- [Dataset records]
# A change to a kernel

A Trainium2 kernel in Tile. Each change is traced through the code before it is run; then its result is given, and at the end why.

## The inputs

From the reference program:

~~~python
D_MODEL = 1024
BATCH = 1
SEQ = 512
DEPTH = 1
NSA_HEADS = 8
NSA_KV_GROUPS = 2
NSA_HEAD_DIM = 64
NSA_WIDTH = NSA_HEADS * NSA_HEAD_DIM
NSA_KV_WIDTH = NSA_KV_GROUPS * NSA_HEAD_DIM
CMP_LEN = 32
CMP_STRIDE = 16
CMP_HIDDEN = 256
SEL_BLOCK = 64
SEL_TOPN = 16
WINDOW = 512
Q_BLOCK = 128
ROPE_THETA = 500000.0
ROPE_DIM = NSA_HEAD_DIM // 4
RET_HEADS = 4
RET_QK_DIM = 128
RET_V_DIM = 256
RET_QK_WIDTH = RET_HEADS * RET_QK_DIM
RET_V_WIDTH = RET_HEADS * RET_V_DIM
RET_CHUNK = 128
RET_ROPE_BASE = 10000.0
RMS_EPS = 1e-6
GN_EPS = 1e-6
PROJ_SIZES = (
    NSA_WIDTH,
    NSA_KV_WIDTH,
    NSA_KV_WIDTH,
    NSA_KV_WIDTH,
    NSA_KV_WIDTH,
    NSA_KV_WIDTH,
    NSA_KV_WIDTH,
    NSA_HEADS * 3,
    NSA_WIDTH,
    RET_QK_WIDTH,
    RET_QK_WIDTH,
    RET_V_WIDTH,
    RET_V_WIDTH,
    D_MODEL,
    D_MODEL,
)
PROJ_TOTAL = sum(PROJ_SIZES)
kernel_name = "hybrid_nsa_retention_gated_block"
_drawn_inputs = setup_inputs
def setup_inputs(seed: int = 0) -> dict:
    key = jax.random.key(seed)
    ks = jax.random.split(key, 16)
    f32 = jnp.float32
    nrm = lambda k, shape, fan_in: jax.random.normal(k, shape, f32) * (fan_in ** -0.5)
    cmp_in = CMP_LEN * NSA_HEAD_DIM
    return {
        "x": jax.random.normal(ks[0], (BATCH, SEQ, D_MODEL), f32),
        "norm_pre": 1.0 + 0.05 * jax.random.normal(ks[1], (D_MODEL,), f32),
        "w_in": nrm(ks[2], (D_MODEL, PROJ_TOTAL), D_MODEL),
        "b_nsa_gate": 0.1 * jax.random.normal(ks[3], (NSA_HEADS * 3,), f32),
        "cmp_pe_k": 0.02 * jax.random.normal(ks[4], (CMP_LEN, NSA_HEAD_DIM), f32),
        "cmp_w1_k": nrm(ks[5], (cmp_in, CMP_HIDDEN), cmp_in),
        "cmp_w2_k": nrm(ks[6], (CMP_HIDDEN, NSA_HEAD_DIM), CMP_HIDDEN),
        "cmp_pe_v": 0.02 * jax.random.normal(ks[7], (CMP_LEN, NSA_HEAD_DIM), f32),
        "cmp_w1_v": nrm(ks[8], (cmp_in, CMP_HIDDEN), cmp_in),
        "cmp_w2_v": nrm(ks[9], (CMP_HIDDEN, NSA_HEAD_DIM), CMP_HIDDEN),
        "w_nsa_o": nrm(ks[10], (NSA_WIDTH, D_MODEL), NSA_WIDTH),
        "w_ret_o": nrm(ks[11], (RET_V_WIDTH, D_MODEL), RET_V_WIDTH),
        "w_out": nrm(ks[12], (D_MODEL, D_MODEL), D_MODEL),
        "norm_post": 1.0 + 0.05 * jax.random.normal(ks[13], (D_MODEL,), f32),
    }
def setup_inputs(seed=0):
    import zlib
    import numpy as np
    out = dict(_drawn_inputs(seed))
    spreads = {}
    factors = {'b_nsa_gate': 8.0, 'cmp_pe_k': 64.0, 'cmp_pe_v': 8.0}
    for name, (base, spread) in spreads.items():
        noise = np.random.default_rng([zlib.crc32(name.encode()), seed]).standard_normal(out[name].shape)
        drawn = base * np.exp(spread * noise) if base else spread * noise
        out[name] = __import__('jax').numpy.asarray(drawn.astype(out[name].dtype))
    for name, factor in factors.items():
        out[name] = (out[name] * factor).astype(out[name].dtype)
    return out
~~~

- [Activity] Nothing may be left out: return each entry exactly as it reads.

- [Solved problem]
# A change to a kernel

A Trainium2 kernel in Tile. Each change is traced through the code before it is run; then its result is given, and at the end why.

## The inputs

From the reference program:

~~~python
D_MODEL = 1024
BATCH = 1
SEQ = 512
DEPTH = 1
NSA_HEADS = 8
NSA_KV_GROUPS = 2
NSA_HEAD_DIM = 64
NSA_WIDTH = NSA_HEADS * NSA_HEAD_DIM
NSA_KV_WIDTH = NSA_KV_GROUPS * NSA_HEAD_DIM
CMP_LEN = 32
CMP_STRIDE = 16
CMP_HIDDEN = 256
SEL_BLOCK = 64
SEL_TOPN = 16
WINDOW = 512
Q_BLOCK = 128
ROPE_THETA = 500000.0
ROPE_DIM = NSA_HEAD_DIM // 4
RET_HEADS = 4
RET_QK_DIM = 128
RET_V_DIM = 256
RET_QK_WIDTH = RET_HEADS * RET_QK_DIM
RET_V_WIDTH = RET_HEADS * RET_V_DIM
RET_CHUNK = 128
RET_ROPE_BASE = 10000.0
RMS_EPS = 1e-6
GN_EPS = 1e-6
PROJ_SIZES = (
    NSA_WIDTH,
    NSA_KV_WIDTH,
    NSA_KV_WIDTH,
    NSA_KV_WIDTH,
    NSA_KV_WIDTH,
    NSA_KV_WIDTH,
    NSA_KV_WIDTH,
    NSA_HEADS * 3,
    NSA_WIDTH,
    RET_QK_WIDTH,
    RET_QK_WIDTH,
    RET_V_WIDTH,
    RET_V_WIDTH,
    D_MODEL,
    D_MODEL,
)
PROJ_TOTAL = sum(PROJ_SIZES)
kernel_name = "hybrid_nsa_retention_gated_block"
_drawn_inputs = setup_inputs
def setup_inputs(seed: int = 0) -> dict:
    key = jax.random.key(seed)
    ks = jax.random.split(key, 16)
    f32 = jnp.float32
    nrm = lambda k, shape, fan_in: jax.random.normal(k, shape, f32) * (fan_in ** -0.5)
    cmp_in = CMP_LEN * NSA_HEAD_DIM
    return {
        "x": jax.random.normal(ks[0], (BATCH, SEQ, D_MODEL), f32),
        "norm_pre": 1.0 + 0.05 * jax.random.normal(ks[1], (D_MODEL,), f32),
        "w_in": nrm(ks[2], (D_MODEL, PROJ_TOTAL), D_MODEL),
        "b_nsa_gate": 0.1 * jax.random.normal(ks[3], (NSA_HEADS * 3,), f32),
        "cmp_pe_k": 0.02 * jax.random.normal(ks[4], (CMP_LEN, NSA_HEAD_DIM), f32),
        "cmp_w1_k": nrm(ks[5], (cmp_in, CMP_HIDDEN), cmp_in),
        "cmp_w2_k": nrm(ks[6], (CMP_HIDDEN, NSA_HEAD_DIM), CMP_HIDDEN),
        "cmp_pe_v": 0.02 * jax.random.normal(ks[7], (CMP_LEN, NSA_HEAD_DIM), f32),
        "cmp_w1_v": nrm(ks[8], (cmp_in, CMP_HIDDEN), cmp_in),
        "cmp_w2_v": nrm(ks[9], (CMP_HIDDEN, NSA_HEAD_DIM), CMP_HIDDEN),
        "w_nsa_o": nrm(ks[10], (NSA_WIDTH, D_MODEL), NSA_WIDTH),
        "w_ret_o": nrm(ks[11], (RET_V_WIDTH, D_MODEL), RET_V_WIDTH),
        "w_out": nrm(ks[12], (D_MODEL, D_MODEL), D_MODEL),
        "norm_post": 1.0 + 0.05 * jax.random.normal(ks[13], (D_MODEL,), f32),
    }
def setup_inputs(seed=0):
    import zlib
    import numpy as np
    out = dict(_drawn_inputs(seed))
    spreads = {}
    factors = {'b_nsa_gate': 8.0, 'cmp_pe_k': 64.0, 'cmp_pe_v': 8.0}
    for name, (base, spread) in spreads.items():
        noise = np.random.default_rng([zlib.crc32(name.encode()), seed]).standard_normal(out[name].shape)
        drawn = base * np.exp(spread * noise) if base else spread * noise
        out[name] = __import__('jax').numpy.asarray(drawn.astype(out[name].dtype))
    for name, factor in factors.items():
        out[name] = (out[name] * factor).astype(out[name].dtype)
    return out
~~~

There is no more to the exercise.